• _What you will do_
Only the lines containing "append" belong in the answer; find them in the material below.

Information shown: Begin

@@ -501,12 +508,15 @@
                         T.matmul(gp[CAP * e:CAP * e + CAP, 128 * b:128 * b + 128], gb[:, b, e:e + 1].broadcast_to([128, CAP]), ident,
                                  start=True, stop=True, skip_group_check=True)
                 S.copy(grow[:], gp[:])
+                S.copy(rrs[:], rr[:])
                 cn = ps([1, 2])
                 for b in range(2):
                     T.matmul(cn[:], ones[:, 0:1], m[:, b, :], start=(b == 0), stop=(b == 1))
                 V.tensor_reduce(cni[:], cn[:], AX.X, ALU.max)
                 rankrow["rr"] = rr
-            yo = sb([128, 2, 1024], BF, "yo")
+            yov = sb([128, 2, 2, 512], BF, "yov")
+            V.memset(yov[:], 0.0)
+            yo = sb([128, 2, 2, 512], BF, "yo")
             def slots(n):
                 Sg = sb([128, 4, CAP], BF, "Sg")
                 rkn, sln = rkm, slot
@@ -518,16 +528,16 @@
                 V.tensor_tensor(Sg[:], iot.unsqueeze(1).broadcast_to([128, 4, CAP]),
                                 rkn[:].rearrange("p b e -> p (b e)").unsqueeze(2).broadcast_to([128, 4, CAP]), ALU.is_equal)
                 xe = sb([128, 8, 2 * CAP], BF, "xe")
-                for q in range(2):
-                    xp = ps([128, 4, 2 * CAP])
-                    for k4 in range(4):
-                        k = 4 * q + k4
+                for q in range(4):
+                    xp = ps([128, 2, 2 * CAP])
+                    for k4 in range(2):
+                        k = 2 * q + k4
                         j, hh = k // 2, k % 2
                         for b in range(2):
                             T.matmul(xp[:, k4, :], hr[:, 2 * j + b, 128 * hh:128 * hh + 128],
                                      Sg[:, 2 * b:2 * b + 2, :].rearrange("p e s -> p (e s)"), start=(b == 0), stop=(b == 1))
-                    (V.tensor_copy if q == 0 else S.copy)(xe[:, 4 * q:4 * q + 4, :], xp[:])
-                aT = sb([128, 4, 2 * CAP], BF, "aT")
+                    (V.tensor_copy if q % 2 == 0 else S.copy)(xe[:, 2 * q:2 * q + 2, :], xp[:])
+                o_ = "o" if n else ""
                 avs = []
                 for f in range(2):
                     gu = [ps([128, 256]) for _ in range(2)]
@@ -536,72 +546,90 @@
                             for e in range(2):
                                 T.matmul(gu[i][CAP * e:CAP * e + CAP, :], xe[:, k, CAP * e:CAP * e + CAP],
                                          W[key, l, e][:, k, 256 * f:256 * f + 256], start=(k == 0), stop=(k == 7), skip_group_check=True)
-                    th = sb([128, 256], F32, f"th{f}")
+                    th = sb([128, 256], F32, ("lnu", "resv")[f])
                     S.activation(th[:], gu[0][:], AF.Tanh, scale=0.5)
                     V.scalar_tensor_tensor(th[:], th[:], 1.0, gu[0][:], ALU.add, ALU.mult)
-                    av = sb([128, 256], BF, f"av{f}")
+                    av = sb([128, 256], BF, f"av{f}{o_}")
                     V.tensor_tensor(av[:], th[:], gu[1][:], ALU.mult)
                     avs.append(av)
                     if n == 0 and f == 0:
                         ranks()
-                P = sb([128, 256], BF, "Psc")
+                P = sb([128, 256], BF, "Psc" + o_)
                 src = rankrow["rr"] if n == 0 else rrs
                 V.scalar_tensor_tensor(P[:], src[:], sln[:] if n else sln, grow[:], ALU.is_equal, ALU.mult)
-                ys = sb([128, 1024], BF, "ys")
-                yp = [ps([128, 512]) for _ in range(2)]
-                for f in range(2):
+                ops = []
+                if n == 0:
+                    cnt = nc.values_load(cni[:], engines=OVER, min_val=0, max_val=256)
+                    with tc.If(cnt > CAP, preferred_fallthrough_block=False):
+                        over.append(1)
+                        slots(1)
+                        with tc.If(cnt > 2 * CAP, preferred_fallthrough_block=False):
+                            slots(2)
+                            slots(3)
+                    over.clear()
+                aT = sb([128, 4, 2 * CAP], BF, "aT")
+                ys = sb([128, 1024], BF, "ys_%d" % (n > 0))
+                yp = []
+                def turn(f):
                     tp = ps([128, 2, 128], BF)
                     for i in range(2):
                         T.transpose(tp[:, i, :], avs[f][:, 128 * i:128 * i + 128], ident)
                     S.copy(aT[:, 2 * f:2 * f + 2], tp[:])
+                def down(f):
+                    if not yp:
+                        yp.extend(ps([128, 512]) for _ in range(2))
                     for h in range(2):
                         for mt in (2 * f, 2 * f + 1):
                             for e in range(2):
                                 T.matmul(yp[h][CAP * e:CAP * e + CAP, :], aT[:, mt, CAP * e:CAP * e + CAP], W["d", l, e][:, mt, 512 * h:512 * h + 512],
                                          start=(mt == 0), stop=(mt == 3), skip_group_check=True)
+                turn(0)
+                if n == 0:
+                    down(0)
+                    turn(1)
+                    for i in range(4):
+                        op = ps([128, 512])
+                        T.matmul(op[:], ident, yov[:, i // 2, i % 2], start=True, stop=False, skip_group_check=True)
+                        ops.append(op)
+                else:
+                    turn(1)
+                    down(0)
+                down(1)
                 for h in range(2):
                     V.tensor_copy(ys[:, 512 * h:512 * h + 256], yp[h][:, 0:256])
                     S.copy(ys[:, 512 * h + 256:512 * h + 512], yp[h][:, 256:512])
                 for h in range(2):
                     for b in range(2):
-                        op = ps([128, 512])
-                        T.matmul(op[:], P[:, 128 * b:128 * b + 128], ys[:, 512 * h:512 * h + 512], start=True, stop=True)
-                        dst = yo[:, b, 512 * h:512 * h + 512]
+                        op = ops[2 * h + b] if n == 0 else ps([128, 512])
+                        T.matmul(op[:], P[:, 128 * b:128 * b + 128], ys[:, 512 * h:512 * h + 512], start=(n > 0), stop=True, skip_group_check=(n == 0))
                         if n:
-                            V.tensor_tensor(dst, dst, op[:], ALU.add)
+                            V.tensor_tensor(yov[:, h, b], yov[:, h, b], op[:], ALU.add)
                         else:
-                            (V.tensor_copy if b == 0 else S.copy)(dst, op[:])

Information shown: End

• _Solution below_
                     avs.append(av)
+                        over.append(1)
+                        ops.append(op)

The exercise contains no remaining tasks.